[Start of Attachment]

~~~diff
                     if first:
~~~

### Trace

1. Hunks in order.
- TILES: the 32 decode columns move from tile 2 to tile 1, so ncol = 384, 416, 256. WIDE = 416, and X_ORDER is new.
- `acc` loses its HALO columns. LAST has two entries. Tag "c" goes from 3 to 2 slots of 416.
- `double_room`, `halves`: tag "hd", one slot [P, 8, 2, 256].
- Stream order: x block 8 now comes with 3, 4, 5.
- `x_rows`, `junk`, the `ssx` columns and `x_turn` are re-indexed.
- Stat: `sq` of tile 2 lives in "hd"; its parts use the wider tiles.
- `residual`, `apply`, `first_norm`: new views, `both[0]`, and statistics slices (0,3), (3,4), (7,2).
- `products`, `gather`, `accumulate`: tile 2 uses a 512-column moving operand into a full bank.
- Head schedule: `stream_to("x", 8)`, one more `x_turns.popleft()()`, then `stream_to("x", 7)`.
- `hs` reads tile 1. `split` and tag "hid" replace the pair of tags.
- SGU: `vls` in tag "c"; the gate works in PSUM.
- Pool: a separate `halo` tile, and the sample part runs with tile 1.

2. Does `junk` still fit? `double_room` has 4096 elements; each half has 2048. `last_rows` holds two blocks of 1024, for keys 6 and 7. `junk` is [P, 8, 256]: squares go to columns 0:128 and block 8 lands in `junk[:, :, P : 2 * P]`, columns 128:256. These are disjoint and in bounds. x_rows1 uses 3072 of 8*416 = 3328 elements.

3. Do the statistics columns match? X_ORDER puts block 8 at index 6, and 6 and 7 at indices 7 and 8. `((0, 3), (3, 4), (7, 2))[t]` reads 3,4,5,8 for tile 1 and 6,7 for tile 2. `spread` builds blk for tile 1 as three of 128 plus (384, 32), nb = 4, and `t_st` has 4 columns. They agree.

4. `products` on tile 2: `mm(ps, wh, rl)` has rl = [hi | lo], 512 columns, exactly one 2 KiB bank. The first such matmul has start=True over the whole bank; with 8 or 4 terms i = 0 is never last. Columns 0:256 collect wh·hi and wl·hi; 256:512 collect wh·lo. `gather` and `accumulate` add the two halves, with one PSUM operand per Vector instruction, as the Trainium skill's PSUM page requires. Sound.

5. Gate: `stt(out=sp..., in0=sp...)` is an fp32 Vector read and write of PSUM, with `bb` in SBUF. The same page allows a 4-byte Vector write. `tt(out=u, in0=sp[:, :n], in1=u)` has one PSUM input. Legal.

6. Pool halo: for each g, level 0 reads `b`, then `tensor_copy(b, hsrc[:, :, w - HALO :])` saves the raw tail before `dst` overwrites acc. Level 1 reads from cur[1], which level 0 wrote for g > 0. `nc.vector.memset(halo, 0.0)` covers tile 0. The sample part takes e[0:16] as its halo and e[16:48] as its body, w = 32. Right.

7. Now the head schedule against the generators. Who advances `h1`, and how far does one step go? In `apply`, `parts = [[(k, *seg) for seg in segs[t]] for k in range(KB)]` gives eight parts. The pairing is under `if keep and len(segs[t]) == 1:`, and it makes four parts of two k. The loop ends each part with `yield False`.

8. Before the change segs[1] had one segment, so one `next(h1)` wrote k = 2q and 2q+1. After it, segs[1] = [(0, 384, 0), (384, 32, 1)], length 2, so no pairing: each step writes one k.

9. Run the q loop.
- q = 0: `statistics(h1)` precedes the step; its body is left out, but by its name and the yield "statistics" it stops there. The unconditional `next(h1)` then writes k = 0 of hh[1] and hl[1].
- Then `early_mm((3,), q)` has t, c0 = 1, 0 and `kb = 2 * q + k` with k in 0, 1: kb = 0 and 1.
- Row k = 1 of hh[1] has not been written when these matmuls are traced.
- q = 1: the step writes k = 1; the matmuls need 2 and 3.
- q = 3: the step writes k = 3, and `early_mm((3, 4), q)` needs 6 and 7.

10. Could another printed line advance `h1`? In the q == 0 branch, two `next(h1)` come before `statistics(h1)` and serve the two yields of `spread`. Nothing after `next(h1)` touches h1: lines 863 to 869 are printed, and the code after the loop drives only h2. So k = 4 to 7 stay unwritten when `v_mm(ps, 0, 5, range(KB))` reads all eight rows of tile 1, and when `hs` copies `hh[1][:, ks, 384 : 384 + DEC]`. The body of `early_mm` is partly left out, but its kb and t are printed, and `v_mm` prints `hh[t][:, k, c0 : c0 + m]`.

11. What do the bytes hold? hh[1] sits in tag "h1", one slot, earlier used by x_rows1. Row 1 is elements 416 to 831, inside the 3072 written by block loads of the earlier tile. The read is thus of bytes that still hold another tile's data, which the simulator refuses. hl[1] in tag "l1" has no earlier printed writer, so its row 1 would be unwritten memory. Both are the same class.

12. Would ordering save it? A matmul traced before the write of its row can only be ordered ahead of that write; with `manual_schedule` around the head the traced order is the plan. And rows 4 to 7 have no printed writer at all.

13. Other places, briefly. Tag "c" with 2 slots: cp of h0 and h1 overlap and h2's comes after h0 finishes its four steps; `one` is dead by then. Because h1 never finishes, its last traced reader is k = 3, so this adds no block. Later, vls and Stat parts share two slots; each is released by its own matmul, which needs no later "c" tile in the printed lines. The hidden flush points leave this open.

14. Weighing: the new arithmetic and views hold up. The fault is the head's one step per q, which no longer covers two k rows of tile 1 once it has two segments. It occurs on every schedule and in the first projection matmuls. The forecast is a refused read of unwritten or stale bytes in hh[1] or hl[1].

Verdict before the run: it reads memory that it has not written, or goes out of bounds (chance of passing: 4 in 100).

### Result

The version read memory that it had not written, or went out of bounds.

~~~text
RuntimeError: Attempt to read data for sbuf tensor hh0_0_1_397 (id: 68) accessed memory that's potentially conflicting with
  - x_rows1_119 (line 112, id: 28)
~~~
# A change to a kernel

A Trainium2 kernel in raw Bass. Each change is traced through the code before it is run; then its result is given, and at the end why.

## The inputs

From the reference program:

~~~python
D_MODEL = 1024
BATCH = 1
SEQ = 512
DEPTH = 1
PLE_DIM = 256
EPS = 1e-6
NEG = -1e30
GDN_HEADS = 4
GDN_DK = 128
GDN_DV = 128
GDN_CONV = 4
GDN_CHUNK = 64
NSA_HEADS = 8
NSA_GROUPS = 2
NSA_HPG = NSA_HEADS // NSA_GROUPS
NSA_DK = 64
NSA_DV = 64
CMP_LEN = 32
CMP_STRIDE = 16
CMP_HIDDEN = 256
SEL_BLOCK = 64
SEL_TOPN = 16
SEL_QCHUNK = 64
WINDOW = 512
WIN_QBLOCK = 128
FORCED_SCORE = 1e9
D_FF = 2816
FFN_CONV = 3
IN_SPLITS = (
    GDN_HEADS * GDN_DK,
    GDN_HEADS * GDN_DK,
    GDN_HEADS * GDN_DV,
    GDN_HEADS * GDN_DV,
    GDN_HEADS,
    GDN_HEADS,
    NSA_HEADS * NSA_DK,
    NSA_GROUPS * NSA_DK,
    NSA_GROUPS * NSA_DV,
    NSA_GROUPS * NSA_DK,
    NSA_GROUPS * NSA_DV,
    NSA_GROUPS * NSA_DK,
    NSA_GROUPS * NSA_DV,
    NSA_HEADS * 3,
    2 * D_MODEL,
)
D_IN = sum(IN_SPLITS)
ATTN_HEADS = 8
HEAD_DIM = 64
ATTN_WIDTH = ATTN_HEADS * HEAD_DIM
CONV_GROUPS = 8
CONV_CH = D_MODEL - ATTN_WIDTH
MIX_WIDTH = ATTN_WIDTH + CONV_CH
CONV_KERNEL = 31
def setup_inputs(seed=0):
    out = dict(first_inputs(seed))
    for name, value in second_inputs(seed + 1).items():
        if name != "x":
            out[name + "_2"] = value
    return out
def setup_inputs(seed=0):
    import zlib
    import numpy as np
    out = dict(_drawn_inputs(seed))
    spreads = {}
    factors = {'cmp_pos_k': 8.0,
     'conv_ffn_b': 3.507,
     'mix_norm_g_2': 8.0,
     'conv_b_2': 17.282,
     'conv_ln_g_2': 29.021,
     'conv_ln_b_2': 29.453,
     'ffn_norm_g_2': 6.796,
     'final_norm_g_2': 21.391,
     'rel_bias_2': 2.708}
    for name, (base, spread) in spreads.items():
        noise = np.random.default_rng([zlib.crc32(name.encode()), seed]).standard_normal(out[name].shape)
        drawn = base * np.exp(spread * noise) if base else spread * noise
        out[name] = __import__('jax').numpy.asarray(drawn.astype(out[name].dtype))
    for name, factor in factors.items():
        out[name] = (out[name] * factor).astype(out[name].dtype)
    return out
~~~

[End of Attachment]

Copy every line in the listing above where the string "next" turns up.

Output for this exercise:
8. Before the change segs[1] had one segment, so one `next(h1)` wrote k = 2q and 2q+1. After it, segs[1] = [(0, 384, 0), (384, 32, 1)], length 2, so no pairing: each step writes one k.
- q = 0: `statistics(h1)` precedes the step; its body is left out, but by its name and the yield "statistics" it stops there. The unconditional `next(h1)` then writes k = 0 of hh[1] and hl[1].
10. Could another printed line advance `h1`? In the q == 0 branch, two `next(h1)` come before `statistics(h1)` and serve the two yields of `spread`. Nothing after `next(h1)` touches h1: lines 863 to 869 are printed, and the code after the loop drives only h2. So k = 4 to 7 stay unwritten when `v_mm(ps, 0, 5, range(KB))` reads all eight rows of tile 1, and when `hs` copies `hh[1][:, ks, 384 : 384 + DEC]`. The body of `early_mm` is partly left out, but its kb and t are printed, and `v_mm` prints `hh[t][:, k, c0 : c0 + m]`.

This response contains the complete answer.